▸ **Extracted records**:
☆ ☆ ☆ ☆

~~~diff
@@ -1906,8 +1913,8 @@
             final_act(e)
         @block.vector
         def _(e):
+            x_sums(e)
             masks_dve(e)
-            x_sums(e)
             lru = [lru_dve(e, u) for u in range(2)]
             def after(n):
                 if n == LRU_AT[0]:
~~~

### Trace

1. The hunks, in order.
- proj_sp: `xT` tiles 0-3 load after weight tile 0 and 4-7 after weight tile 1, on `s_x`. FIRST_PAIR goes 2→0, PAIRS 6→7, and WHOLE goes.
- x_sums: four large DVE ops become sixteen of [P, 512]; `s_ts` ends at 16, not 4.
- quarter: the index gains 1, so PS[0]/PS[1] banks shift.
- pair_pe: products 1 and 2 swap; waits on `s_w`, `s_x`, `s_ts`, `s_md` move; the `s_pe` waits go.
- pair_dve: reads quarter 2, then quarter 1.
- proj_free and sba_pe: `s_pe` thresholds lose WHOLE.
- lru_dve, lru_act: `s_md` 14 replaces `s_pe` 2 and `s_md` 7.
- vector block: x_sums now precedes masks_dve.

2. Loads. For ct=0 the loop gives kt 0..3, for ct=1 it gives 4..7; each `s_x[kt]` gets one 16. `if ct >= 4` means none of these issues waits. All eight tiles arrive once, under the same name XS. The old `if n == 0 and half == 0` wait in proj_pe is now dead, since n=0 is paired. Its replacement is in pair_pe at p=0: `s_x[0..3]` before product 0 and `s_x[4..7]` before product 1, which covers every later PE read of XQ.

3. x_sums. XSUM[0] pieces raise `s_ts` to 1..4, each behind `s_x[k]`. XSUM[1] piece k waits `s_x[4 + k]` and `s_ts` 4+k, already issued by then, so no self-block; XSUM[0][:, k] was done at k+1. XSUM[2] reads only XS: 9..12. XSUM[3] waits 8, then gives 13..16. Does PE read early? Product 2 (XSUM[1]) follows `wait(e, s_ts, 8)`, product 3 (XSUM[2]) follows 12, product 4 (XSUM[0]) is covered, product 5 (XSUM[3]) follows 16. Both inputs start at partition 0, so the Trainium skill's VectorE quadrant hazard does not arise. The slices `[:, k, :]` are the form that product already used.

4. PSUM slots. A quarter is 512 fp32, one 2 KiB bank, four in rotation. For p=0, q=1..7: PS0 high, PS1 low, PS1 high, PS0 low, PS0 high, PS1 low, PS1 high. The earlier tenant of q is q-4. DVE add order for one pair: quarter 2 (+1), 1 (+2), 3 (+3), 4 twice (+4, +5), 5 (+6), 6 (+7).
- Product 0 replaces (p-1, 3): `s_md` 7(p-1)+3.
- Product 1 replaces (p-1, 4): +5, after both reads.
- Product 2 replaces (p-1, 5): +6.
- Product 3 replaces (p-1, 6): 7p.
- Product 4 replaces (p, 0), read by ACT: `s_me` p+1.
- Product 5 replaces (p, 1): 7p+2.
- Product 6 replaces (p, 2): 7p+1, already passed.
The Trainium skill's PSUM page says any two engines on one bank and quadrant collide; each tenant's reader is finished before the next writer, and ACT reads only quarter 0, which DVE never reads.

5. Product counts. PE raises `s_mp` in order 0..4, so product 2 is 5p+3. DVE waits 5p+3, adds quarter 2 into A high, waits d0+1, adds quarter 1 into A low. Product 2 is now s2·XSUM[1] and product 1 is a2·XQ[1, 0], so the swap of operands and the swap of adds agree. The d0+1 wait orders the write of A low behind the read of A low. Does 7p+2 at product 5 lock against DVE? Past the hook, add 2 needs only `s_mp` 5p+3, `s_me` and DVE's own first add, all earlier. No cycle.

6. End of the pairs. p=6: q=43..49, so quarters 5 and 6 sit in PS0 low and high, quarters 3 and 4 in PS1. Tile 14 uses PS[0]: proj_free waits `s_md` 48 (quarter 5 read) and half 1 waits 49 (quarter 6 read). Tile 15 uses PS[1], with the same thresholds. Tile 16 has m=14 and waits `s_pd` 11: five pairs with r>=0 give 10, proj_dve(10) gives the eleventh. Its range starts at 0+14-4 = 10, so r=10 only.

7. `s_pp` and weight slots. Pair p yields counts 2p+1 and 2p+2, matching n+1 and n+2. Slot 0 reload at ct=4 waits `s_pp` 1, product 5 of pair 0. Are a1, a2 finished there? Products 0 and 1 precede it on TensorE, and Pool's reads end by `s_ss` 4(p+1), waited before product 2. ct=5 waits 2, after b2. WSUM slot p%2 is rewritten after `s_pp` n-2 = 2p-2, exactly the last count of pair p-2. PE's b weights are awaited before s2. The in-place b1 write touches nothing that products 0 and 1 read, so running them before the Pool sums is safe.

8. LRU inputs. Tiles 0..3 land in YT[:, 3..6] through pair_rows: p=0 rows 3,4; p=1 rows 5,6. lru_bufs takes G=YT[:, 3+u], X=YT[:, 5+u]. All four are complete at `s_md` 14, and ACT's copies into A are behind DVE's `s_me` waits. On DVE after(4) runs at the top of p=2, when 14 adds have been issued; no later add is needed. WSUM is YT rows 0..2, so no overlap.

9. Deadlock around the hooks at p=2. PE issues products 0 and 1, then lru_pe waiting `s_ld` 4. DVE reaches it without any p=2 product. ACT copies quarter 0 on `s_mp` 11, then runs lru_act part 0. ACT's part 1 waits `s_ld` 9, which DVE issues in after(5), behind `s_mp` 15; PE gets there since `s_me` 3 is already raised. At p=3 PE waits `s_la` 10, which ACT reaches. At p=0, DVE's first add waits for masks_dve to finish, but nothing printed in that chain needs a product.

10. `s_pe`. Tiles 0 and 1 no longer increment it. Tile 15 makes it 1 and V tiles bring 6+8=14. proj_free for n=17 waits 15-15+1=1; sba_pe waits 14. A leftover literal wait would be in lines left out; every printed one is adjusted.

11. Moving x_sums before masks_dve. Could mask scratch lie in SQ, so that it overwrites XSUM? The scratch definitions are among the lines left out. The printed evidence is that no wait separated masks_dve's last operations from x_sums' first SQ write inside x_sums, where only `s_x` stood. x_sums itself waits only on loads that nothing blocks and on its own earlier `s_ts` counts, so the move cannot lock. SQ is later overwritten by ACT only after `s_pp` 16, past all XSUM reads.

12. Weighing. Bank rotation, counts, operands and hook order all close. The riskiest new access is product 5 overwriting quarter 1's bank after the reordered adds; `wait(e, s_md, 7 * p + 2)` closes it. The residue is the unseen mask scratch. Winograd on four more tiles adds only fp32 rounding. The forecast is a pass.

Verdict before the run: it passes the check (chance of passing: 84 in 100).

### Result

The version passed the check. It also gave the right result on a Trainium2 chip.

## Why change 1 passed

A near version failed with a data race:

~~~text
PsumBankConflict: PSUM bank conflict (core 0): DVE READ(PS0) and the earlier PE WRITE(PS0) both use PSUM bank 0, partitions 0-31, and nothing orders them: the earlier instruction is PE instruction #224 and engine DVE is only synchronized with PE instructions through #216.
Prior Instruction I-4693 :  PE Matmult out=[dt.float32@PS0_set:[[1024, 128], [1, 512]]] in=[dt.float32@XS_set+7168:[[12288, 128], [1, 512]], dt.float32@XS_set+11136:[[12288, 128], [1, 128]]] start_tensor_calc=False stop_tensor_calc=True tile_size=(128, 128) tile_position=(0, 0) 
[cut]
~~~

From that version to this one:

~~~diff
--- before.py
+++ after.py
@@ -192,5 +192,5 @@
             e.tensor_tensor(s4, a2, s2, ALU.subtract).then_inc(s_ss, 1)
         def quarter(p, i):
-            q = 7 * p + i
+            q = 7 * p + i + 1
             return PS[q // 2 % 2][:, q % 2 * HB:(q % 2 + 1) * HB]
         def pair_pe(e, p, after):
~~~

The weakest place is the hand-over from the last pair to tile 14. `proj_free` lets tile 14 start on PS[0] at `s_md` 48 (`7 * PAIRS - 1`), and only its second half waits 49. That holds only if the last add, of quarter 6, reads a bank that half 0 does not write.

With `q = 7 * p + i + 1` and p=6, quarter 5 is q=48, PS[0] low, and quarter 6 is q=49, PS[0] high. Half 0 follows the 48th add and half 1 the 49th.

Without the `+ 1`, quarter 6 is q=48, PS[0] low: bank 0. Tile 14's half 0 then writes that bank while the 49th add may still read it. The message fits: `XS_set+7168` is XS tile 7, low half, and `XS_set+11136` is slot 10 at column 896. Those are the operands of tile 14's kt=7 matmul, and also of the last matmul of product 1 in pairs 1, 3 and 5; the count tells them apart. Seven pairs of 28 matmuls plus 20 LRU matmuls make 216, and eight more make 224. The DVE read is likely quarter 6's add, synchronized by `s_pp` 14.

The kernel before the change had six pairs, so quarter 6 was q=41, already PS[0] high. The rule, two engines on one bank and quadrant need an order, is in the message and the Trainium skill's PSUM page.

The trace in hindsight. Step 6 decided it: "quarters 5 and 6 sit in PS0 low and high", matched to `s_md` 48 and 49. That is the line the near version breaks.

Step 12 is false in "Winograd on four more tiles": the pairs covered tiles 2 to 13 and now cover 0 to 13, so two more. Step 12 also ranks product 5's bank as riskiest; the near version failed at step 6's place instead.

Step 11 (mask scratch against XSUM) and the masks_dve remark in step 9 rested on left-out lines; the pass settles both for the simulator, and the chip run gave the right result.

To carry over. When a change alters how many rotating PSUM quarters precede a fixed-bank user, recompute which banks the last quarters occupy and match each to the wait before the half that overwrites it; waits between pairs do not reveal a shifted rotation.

☆ ☆ ☆ ☆

▸ **TASK DETAILS**: The lines above from the one with "4. PSUM slots." through the one with "The Trainium skill's PSUM page says" are to be duplicated exactly, ends included, with nothing added.

▸ **RESULT OF THE TASK**:
4. PSUM slots. A quarter is 512 fp32, one 2 KiB bank, four in rotation. For p=0, q=1..7: PS0 high, PS1 low, PS1 high, PS0 low, PS0 high, PS1 low, PS1 high. The earlier tenant of q is q-4. DVE add order for one pair: quarter 2 (+1), 1 (+2), 3 (+3), 4 twice (+4, +5), 5 (+6), 6 (+7).
- Product 0 replaces (p-1, 3): `s_md` 7(p-1)+3.
- Product 1 replaces (p-1, 4): +5, after both reads.
- Product 2 replaces (p-1, 5): +6.
- Product 3 replaces (p-1, 6): 7p.
- Product 4 replaces (p, 0), read by ACT: `s_me` p+1.
- Product 5 replaces (p, 1): 7p+2.
- Product 6 replaces (p, 2): 7p+1, already passed.
The Trainium skill's PSUM page says any two engines on one bank and quadrant collide; each tenant's reader is finished before the next writer, and ACT reads only quarter 0, which DVE never reads.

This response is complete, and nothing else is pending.